# [DATA UNDER STUDY]
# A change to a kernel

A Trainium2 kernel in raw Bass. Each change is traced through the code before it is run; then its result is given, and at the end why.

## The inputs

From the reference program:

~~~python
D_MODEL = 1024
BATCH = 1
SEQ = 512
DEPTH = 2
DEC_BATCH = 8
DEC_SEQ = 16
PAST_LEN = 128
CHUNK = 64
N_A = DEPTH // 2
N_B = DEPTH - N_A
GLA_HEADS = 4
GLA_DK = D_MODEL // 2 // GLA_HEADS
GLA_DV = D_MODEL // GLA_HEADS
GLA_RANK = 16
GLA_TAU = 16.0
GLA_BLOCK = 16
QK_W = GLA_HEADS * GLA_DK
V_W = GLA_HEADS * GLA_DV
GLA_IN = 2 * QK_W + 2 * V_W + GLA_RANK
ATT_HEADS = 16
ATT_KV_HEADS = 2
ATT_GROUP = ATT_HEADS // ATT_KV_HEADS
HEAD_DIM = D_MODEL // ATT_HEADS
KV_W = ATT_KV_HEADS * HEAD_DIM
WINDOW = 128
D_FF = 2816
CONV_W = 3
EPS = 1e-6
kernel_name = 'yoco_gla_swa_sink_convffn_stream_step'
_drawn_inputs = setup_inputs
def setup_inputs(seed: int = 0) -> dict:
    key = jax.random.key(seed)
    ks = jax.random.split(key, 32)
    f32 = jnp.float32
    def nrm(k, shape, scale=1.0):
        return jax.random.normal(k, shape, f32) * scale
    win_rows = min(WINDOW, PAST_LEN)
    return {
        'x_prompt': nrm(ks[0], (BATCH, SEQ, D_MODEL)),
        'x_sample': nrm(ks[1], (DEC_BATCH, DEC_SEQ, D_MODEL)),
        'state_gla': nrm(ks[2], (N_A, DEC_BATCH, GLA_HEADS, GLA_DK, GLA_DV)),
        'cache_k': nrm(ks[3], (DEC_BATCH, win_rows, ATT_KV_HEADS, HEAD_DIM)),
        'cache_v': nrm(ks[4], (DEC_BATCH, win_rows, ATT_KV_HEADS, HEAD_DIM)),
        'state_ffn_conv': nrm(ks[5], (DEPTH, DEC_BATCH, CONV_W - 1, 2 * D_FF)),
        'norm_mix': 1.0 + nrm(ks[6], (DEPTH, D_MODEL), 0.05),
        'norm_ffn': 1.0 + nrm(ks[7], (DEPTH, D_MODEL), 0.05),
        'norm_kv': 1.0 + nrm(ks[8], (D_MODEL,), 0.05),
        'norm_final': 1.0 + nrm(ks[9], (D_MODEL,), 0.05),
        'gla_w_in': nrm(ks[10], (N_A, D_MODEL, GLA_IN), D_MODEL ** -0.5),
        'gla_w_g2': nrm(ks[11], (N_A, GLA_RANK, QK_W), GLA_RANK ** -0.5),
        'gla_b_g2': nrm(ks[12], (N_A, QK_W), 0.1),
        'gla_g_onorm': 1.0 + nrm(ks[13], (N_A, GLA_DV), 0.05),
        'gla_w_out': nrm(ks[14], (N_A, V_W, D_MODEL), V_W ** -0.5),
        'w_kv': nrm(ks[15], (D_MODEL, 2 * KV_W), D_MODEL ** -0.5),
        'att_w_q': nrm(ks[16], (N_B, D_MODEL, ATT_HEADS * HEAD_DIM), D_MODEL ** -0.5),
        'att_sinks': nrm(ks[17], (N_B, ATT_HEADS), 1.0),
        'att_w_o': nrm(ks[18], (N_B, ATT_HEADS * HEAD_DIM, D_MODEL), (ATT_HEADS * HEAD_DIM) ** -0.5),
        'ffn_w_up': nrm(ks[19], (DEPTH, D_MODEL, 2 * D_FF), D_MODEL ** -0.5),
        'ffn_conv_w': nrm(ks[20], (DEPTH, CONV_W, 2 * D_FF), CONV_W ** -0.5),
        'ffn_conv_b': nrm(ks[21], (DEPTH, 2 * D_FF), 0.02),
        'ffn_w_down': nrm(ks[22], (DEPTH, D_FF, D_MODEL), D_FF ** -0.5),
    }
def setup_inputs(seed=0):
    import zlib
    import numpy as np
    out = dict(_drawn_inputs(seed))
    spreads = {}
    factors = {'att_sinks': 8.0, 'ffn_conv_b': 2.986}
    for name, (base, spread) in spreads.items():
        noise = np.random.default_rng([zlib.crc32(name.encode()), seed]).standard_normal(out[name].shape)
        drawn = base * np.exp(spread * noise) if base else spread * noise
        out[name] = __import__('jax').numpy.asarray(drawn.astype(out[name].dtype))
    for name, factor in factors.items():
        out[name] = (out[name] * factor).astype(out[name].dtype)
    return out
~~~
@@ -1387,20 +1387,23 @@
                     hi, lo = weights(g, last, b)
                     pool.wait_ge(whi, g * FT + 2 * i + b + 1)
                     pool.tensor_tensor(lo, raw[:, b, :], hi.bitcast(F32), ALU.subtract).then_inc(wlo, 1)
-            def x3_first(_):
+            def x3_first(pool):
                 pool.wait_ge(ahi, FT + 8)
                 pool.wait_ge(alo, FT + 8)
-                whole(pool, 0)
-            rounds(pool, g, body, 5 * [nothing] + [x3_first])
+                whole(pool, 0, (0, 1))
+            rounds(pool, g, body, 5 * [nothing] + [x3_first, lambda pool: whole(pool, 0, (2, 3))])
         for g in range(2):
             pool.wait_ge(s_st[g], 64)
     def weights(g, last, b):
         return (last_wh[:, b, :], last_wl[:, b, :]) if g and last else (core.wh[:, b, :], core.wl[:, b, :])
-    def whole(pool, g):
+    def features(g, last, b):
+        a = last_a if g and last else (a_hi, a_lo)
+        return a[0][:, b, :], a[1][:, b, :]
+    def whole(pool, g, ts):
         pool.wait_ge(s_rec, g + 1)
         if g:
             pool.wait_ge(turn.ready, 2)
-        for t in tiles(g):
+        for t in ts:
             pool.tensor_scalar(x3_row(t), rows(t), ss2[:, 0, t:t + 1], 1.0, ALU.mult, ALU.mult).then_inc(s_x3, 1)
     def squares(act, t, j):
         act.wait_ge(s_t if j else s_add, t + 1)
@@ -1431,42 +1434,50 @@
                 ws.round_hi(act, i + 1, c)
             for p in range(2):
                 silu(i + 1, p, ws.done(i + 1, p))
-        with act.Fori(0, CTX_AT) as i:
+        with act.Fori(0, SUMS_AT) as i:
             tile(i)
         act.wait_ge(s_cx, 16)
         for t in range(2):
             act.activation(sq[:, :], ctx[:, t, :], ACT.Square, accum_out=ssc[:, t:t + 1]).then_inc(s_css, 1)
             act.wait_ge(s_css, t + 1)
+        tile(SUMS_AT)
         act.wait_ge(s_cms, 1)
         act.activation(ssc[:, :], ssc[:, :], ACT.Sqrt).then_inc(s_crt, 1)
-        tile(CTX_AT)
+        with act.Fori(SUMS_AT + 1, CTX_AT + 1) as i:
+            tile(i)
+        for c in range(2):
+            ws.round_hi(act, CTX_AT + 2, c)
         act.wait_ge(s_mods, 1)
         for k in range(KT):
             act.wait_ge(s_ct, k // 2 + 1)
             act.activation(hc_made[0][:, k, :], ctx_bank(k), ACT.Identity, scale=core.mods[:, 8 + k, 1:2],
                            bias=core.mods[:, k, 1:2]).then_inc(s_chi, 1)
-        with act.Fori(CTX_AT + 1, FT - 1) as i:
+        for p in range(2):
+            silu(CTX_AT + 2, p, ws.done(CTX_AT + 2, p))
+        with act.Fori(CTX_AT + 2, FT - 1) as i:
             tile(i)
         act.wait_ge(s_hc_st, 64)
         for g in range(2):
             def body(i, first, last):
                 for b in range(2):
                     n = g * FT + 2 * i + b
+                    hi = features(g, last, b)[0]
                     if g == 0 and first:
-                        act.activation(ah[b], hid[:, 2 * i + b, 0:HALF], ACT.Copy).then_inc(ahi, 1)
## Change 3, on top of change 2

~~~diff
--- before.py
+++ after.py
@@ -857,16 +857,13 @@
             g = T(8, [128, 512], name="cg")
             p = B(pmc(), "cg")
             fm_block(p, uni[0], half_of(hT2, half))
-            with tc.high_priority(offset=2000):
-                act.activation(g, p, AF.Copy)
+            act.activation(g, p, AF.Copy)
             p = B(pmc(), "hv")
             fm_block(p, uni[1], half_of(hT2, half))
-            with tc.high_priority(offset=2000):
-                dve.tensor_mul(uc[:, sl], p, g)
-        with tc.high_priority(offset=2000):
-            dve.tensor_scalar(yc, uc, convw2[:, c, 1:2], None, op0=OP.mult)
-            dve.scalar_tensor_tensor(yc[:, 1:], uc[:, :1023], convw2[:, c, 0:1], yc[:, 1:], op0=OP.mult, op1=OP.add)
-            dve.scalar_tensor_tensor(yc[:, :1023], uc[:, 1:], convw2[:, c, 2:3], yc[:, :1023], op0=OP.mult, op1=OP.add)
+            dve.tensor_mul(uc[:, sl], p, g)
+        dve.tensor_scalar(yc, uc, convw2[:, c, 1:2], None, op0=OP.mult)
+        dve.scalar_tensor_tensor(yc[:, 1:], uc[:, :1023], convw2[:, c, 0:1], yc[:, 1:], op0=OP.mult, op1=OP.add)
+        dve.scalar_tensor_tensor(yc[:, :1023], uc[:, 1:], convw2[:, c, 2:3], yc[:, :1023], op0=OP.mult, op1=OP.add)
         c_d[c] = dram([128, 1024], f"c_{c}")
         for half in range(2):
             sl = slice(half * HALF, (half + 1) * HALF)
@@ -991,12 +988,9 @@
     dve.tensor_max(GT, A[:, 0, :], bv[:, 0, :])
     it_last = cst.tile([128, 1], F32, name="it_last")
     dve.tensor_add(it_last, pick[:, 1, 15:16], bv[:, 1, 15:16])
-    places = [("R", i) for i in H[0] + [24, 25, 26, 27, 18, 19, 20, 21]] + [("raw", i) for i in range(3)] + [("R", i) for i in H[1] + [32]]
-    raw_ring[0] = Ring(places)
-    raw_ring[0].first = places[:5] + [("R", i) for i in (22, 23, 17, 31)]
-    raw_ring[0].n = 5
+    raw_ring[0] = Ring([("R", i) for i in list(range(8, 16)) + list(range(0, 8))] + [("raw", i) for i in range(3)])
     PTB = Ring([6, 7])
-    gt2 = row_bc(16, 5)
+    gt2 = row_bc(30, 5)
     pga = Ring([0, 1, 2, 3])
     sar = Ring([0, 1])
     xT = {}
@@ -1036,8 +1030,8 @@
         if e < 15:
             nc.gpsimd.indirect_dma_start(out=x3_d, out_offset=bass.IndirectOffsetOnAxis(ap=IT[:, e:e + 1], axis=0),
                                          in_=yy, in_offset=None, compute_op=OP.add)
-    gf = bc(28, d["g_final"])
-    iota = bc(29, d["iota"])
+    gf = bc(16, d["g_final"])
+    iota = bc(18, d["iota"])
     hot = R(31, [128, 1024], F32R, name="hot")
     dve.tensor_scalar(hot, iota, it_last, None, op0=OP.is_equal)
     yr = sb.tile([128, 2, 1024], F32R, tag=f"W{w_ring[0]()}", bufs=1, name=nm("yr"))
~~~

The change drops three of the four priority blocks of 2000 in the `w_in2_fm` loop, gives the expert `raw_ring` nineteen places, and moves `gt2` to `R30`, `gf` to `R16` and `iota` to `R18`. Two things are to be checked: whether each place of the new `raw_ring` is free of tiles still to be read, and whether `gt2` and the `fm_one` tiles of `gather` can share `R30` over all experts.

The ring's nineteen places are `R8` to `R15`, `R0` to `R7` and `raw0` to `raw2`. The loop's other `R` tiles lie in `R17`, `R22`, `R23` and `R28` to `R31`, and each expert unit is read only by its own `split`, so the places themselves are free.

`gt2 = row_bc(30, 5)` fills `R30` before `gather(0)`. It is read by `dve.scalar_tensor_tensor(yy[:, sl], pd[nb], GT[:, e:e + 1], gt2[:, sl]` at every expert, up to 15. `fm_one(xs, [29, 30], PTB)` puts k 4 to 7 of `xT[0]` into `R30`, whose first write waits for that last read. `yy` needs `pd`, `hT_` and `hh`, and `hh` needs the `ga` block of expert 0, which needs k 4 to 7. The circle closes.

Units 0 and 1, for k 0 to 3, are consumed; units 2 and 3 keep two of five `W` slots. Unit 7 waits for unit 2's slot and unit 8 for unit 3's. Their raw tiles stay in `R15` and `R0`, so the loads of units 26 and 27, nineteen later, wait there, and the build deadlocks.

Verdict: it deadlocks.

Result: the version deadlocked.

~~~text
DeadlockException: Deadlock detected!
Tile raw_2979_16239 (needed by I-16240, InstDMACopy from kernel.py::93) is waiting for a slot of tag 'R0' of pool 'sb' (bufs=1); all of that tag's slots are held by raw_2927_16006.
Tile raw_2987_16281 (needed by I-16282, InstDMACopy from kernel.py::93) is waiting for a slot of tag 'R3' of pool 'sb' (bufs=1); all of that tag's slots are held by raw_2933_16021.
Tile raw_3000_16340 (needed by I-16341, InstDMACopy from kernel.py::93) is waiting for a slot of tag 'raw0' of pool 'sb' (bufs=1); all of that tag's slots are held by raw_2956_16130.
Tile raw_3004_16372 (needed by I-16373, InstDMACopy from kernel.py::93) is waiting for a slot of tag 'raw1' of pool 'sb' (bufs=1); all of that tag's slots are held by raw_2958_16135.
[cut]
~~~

# [TASK BRIEF]
Using the data above, transcribe the lines that run from the line with "return (last_wh[:, b, :], last_wl[:, b, :])" to the line with "pool.tensor_scalar(x3_row(t), rows(t), ss2[:, 0, t:t", both ends kept, and output nothing else.

# [SOLUTION]
         return (last_wh[:, b, :], last_wl[:, b, :]) if g and last else (core.wh[:, b, :], core.wl[:, b, :])
-    def whole(pool, g):
+    def features(g, last, b):
+        a = last_a if g and last else (a_hi, a_lo)
+        return a[0][:, b, :], a[1][:, b, :]
+    def whole(pool, g, ts):
         pool.wait_ge(s_rec, g + 1)
         if g:
             pool.wait_ge(turn.ready, 2)
-        for t in tiles(g):
+        for t in ts:
             pool.tensor_scalar(x3_row(t), rows(t), ss2[:, 0, t:t + 1], 1.0, ALU.mult, ALU.mult).then_inc(s_x3, 1)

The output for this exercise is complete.